(SUPPLIED DATA begins)

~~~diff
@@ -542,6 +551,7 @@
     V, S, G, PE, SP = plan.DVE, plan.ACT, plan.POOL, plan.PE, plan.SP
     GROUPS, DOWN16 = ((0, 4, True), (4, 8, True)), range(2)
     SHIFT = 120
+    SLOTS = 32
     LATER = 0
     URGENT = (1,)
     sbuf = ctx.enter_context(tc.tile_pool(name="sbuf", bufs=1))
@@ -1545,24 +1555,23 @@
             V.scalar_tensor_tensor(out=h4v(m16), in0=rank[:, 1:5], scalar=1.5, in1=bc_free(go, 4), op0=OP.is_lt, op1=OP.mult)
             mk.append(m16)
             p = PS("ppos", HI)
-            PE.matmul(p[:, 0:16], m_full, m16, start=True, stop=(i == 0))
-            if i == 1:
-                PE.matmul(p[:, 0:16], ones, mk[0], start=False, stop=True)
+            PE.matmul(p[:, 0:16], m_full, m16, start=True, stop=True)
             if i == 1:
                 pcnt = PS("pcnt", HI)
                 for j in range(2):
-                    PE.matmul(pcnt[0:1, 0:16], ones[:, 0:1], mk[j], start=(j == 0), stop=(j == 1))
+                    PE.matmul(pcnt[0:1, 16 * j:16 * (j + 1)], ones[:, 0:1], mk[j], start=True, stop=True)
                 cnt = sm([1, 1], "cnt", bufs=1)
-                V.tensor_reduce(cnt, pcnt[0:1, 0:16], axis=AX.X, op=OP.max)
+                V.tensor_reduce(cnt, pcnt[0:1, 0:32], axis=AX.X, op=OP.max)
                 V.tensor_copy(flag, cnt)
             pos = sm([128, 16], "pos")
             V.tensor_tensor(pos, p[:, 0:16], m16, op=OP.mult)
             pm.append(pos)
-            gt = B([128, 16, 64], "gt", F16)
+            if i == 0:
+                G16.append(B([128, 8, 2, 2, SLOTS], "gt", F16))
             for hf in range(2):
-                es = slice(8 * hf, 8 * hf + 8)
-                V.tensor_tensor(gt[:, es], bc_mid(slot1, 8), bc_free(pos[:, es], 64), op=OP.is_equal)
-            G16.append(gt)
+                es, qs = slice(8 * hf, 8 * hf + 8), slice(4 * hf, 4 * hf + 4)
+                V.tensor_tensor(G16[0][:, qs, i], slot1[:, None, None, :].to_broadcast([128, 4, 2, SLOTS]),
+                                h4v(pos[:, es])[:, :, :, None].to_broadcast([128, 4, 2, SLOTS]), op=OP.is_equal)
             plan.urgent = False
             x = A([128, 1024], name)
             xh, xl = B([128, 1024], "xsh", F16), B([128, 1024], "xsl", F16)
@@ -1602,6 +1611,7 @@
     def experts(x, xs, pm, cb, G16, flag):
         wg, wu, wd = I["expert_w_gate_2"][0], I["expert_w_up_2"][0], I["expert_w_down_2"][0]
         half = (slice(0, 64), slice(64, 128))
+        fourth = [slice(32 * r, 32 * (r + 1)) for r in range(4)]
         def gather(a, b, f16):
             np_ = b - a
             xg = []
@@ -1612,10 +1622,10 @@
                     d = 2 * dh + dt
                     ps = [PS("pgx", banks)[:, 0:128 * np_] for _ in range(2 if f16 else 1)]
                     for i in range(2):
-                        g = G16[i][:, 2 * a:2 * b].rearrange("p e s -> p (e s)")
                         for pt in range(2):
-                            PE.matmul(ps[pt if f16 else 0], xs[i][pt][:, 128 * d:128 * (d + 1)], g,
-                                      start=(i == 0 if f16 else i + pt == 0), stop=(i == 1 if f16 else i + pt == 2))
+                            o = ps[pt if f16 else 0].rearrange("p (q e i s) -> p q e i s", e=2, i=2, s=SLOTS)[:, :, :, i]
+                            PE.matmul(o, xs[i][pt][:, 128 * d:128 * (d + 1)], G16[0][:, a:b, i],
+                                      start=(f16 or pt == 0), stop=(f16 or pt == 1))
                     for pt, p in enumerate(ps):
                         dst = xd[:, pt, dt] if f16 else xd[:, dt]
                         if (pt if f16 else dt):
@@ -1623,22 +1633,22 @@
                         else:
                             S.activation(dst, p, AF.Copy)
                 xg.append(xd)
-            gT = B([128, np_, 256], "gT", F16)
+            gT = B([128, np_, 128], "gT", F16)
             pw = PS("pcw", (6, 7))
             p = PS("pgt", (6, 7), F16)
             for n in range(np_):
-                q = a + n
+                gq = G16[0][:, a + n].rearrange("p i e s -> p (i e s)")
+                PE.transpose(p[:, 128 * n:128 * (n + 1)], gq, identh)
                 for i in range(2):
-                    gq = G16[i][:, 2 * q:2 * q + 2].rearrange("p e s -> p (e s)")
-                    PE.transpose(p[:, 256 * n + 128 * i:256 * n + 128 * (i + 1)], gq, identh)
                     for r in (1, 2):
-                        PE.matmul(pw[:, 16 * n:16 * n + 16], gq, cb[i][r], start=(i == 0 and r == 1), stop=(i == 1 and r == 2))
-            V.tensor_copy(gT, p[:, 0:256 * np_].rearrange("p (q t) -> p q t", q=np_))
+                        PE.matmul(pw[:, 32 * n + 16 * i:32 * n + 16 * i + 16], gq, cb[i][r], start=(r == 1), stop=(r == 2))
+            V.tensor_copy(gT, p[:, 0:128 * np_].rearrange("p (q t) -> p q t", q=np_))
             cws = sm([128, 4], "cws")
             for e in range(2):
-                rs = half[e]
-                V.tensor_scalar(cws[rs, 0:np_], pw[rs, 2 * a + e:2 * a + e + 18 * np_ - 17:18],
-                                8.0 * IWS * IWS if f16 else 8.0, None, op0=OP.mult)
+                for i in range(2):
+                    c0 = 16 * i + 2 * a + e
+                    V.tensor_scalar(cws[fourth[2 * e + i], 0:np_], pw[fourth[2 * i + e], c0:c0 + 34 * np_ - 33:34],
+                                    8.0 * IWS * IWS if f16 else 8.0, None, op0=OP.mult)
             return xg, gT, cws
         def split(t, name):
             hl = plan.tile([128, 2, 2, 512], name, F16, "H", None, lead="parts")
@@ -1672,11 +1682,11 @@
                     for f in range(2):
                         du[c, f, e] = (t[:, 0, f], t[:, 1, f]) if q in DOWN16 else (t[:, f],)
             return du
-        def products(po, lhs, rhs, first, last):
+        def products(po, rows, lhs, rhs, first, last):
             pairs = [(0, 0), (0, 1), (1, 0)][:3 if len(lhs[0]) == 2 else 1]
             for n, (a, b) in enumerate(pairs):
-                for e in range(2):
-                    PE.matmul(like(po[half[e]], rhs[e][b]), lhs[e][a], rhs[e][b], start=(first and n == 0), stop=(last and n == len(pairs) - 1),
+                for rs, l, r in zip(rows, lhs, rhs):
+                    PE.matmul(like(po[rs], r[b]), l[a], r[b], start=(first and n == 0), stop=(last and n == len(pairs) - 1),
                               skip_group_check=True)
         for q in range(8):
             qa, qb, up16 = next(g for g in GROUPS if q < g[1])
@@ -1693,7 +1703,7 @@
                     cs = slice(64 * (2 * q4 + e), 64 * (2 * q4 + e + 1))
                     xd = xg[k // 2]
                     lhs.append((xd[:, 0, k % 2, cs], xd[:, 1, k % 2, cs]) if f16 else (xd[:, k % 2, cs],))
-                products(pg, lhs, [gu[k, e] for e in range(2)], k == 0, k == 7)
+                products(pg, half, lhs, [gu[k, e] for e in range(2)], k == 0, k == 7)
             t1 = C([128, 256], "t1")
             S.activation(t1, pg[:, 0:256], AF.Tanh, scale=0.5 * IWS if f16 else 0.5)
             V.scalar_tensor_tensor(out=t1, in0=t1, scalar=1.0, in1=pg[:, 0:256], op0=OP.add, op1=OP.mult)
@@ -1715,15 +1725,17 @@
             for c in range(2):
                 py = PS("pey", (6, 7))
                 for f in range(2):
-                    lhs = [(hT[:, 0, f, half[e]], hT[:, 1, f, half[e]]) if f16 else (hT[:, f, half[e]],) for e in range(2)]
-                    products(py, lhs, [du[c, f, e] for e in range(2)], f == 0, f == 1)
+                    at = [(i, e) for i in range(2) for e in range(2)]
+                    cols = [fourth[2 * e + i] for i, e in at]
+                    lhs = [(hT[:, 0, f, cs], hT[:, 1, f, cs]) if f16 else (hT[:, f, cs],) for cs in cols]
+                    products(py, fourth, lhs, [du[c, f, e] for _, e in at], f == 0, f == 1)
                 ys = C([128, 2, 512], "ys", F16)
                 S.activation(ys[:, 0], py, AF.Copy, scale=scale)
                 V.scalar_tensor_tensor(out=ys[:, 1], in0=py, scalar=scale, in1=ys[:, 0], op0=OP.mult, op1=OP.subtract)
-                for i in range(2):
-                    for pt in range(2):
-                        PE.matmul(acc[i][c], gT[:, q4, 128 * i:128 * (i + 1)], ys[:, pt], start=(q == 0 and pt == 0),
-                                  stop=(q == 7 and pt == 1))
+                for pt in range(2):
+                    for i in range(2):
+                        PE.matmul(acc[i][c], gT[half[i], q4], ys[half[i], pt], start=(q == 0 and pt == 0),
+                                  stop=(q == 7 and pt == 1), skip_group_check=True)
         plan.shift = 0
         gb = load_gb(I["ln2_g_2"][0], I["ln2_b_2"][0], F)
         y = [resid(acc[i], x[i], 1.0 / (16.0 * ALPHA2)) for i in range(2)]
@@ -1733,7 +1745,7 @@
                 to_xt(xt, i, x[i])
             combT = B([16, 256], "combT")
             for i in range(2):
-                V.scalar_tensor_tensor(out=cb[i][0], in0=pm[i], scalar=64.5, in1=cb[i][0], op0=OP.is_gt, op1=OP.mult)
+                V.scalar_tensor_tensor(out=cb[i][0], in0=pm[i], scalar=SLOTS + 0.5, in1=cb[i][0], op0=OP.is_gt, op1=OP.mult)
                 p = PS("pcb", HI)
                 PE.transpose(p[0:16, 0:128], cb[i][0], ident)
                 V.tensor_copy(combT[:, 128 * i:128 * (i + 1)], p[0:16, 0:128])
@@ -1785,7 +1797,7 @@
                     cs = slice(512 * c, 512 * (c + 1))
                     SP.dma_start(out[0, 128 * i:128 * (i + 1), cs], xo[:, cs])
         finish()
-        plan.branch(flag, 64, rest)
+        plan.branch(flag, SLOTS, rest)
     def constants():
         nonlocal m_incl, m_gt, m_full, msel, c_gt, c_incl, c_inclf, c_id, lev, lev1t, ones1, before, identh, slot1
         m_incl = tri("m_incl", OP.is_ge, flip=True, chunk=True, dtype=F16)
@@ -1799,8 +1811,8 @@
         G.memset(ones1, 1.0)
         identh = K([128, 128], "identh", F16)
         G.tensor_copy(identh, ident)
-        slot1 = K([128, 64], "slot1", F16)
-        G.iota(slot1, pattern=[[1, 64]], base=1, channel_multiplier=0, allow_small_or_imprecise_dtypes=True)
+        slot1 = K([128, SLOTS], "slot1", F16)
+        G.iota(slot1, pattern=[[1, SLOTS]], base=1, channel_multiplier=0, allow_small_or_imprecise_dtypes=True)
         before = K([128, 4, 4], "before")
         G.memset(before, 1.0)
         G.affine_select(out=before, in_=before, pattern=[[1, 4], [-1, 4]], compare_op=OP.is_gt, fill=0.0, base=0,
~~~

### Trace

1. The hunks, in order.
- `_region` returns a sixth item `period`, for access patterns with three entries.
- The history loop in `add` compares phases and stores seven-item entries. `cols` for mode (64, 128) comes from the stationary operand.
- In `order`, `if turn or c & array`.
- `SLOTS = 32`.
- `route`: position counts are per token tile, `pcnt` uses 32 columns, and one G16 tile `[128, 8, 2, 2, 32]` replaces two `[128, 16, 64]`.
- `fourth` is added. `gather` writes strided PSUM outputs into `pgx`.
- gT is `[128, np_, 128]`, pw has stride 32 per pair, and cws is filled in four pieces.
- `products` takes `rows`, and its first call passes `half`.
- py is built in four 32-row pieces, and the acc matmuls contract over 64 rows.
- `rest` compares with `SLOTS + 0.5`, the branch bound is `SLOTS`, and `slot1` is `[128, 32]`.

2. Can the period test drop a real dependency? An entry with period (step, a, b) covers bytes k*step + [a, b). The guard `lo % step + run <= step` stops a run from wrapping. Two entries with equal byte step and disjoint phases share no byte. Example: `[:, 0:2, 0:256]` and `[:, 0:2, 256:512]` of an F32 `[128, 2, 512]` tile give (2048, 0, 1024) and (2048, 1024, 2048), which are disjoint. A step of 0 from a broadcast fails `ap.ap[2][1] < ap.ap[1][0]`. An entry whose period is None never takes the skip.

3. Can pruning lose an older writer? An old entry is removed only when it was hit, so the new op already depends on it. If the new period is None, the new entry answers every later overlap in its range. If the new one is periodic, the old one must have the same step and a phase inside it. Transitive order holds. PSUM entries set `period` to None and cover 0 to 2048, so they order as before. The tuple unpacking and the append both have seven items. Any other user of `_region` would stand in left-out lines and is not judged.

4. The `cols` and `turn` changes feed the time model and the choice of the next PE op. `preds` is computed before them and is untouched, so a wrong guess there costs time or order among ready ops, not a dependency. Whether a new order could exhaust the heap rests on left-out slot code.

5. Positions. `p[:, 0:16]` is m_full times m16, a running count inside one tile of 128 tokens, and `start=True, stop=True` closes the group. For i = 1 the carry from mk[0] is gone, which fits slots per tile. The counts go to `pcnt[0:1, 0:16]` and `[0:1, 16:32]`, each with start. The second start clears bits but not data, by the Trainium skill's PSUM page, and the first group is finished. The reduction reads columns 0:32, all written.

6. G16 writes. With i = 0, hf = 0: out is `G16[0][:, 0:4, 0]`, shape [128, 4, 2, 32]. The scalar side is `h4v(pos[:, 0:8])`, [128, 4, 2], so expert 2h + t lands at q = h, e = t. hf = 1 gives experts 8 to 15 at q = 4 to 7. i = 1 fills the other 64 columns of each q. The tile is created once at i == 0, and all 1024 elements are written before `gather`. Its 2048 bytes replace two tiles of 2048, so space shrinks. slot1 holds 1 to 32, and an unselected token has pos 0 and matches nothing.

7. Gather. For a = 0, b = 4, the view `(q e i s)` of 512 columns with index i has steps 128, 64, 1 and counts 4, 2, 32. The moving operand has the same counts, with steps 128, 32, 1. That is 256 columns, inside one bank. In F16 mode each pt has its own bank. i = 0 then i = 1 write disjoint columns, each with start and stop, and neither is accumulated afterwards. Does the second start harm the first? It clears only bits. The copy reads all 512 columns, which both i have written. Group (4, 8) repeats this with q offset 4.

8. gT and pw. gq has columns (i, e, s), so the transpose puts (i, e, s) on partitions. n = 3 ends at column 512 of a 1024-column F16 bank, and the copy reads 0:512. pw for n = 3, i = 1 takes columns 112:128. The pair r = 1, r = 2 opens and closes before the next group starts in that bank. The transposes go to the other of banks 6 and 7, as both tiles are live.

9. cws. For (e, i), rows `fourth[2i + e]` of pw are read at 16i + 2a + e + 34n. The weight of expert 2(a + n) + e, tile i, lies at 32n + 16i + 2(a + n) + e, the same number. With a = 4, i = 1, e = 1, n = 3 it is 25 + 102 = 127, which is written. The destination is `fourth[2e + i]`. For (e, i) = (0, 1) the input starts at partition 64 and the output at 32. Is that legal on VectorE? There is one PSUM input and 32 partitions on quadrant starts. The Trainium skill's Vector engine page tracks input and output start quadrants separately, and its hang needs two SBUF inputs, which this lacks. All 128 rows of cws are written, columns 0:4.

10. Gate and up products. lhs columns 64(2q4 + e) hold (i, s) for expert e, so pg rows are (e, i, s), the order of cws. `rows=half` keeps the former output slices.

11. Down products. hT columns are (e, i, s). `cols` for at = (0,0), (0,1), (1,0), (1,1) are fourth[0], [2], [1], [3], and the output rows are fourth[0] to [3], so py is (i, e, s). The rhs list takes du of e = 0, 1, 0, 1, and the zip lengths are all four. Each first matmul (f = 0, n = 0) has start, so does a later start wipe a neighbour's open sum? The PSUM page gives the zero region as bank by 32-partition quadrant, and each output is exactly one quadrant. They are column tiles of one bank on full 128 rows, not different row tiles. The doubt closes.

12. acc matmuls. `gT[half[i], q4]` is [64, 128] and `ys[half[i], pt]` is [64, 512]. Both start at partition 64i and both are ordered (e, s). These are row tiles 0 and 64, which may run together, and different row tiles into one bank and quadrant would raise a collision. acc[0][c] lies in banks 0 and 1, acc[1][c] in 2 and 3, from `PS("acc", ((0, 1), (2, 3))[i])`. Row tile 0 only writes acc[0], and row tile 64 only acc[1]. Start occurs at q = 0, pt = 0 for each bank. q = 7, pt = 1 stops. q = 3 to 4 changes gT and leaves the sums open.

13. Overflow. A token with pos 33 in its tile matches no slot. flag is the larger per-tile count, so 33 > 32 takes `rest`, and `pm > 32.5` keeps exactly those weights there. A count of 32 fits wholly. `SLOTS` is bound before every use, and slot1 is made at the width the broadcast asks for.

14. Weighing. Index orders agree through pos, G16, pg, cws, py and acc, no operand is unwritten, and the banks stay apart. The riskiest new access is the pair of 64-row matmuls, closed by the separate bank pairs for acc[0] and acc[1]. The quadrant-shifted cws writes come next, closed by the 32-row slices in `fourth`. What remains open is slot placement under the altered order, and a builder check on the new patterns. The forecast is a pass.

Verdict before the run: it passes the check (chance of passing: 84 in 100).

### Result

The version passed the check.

(SUPPLIED DATA ends)

§ WHAT THIS TASK INVOLVES
Could you reproduce, exactly, every line above from the line with "left-out slot code." to the line with "0:32, all written.", and no other line? Both ends count.

§ REPLY TO THE TASK
4. The `cols` and `turn` changes feed the time model and the choice of the next PE op. `preds` is computed before them and is untouched, so a wrong guess there costs time or order among ready ops, not a dependency. Whether a new order could exhaust the heap rests on left-out slot code.

5. Positions. `p[:, 0:16]` is m_full times m16, a running count inside one tile of 128 tokens, and `start=True, stop=True` closes the group. For i = 1 the carry from mk[0] is gone, which fits slots per tile. The counts go to `pcnt[0:1, 0:16]` and `[0:1, 16:32]`, each with start. The second start clears bits but not data, by the Trainium skill's PSUM page, and the first group is finished. The reduction reads columns 0:32, all written.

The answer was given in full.